[[ Records supplied, beginning ]]
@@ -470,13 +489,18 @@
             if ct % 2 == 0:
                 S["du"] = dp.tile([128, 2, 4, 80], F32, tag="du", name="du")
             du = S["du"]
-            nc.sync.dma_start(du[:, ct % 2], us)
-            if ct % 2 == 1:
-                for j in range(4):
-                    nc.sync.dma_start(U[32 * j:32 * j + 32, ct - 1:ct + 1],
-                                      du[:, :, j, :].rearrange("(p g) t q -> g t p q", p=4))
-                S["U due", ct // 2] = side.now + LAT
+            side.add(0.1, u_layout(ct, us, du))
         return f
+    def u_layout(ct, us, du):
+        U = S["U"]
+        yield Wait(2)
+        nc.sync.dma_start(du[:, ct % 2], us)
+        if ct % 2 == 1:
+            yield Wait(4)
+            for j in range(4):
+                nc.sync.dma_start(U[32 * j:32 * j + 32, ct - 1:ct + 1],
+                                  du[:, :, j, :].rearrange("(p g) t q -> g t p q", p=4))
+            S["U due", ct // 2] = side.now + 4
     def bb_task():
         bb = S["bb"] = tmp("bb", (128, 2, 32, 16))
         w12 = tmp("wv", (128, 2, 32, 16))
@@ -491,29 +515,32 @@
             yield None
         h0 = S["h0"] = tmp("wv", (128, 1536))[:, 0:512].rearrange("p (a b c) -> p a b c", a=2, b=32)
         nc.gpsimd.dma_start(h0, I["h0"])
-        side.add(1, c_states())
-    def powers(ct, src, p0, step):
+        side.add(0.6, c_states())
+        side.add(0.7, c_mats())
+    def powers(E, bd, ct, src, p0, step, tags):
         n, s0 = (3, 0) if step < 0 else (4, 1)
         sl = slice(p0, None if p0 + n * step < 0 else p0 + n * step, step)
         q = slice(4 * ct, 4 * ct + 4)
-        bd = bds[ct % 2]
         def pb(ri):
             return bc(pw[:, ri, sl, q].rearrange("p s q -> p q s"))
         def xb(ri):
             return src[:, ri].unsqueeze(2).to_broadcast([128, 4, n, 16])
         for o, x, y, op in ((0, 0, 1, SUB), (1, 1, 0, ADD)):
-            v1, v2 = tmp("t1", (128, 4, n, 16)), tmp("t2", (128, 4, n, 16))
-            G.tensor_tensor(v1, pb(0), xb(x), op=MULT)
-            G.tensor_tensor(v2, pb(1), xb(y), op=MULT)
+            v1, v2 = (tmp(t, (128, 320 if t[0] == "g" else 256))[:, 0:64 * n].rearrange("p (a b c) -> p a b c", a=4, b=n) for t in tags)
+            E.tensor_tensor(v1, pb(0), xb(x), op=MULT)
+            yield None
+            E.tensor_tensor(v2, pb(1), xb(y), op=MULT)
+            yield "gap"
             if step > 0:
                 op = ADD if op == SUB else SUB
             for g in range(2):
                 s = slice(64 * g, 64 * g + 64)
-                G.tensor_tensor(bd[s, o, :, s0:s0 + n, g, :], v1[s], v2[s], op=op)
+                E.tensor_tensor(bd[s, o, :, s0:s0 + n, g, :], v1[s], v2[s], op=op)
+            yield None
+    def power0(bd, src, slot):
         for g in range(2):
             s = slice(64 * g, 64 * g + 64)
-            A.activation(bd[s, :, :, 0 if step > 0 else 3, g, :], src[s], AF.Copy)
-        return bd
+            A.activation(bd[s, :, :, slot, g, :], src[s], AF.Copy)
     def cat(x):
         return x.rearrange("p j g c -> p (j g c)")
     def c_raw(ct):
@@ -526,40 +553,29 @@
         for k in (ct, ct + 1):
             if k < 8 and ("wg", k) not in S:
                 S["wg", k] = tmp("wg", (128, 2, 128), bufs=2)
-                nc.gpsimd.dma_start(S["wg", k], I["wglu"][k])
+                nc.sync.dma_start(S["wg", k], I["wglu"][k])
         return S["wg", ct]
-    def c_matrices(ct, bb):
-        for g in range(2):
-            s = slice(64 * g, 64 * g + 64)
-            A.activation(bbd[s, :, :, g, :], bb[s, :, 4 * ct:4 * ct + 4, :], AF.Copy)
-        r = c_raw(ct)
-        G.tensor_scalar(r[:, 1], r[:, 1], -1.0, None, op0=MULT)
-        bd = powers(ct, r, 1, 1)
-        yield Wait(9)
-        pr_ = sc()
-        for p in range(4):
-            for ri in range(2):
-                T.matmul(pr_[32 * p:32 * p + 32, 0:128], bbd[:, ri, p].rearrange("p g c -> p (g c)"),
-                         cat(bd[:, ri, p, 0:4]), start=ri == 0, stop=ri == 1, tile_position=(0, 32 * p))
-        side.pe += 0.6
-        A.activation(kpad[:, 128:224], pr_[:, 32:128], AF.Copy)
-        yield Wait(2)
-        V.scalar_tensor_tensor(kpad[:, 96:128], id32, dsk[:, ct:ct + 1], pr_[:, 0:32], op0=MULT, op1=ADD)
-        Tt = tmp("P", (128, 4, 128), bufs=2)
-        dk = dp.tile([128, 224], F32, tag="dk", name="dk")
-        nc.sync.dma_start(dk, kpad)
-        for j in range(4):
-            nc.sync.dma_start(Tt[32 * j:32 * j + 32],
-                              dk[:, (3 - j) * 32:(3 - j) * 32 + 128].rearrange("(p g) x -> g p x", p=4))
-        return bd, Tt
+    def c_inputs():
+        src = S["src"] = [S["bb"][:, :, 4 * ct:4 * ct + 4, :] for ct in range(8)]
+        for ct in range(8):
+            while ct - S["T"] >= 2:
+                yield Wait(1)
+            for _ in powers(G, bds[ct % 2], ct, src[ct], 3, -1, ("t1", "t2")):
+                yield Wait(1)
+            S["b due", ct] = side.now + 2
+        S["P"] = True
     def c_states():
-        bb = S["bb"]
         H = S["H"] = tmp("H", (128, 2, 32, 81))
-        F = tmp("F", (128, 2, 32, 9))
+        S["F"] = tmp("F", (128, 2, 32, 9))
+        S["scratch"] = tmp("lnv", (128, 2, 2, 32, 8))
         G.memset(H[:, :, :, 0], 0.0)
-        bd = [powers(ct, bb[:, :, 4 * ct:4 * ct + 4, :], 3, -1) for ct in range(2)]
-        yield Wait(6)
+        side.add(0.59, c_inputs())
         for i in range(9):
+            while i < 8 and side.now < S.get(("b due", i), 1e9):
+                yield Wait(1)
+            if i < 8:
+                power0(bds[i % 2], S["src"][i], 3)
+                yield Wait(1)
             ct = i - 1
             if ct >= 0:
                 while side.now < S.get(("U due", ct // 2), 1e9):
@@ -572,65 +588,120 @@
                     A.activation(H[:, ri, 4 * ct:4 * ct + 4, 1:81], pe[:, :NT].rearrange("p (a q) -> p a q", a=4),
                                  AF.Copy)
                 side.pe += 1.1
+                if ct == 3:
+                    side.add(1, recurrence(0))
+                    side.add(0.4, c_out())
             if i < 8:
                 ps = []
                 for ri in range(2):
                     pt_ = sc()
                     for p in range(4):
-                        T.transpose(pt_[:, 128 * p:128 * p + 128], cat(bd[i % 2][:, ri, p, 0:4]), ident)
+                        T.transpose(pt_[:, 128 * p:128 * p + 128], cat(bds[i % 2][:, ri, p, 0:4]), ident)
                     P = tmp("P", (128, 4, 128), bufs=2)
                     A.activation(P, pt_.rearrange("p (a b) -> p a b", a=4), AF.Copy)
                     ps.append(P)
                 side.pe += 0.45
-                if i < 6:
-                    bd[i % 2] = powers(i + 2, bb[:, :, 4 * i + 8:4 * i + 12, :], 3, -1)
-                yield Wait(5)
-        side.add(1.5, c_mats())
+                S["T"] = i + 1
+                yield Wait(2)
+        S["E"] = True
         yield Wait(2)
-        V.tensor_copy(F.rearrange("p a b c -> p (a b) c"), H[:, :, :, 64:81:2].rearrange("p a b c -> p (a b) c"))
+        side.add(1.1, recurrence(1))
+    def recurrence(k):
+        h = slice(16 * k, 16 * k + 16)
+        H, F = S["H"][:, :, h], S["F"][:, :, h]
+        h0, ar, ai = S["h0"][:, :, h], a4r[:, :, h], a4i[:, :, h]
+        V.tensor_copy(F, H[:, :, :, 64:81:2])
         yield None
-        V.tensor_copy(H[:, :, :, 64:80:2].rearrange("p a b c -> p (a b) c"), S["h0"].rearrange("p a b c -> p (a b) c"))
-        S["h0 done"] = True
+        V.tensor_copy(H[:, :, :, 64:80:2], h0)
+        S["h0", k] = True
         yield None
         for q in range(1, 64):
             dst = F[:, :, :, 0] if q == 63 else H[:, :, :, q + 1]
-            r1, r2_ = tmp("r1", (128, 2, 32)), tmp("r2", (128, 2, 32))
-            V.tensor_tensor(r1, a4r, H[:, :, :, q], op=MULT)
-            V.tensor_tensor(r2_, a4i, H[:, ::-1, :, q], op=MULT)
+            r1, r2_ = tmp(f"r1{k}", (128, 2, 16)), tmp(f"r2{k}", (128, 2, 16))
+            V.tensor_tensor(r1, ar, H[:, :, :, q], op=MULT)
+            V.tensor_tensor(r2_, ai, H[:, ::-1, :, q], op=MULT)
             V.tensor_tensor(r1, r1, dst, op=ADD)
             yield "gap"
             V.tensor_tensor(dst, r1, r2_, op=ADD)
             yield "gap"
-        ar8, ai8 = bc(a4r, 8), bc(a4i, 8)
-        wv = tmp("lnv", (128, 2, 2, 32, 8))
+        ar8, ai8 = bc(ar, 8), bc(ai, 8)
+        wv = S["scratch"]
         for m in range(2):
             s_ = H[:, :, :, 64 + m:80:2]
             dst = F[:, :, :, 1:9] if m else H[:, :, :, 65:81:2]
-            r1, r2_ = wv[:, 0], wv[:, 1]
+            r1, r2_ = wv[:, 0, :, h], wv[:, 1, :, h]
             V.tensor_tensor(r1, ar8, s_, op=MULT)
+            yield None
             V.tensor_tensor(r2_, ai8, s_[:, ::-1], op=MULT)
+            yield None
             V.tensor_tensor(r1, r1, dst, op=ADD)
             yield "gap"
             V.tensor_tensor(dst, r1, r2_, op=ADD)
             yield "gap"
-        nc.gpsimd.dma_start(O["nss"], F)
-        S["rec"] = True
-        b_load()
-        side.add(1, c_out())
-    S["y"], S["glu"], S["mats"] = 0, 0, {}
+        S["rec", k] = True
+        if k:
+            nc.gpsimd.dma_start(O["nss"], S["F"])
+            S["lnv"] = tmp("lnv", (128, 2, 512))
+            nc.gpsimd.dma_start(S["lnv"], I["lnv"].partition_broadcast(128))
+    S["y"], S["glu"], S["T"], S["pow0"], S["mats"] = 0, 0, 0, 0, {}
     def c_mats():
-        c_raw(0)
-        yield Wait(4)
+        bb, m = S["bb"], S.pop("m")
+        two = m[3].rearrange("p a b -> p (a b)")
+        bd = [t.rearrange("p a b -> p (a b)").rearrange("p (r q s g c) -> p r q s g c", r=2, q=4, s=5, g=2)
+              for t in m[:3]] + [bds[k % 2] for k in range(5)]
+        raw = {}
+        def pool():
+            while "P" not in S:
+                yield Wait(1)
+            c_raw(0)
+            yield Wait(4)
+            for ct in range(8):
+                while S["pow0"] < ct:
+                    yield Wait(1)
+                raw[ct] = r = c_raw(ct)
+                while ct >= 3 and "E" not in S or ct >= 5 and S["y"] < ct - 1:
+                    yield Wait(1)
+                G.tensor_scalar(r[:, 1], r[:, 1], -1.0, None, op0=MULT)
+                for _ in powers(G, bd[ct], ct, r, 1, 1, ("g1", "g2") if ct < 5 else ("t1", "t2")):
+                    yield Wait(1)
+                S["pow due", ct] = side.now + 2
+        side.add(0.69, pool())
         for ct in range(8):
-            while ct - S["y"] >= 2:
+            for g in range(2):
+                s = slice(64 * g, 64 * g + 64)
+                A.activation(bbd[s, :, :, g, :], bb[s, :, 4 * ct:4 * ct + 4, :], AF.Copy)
[[ Records supplied, end ]]
• _Exercise objective_
Identify all lines in the records above with the word "slice".

• _Your response_
         sl = slice(p0, None if p0 + n * step < 0 else p0 + n * step, step)
         q = slice(4 * ct, 4 * ct + 4)
                 s = slice(64 * g, 64 * g + 64)
             s = slice(64 * g, 64 * g + 64)
-            s = slice(64 * g, 64 * g + 64)
+        h = slice(16 * k, 16 * k + 16)
+                s = slice(64 * g, 64 * g + 64)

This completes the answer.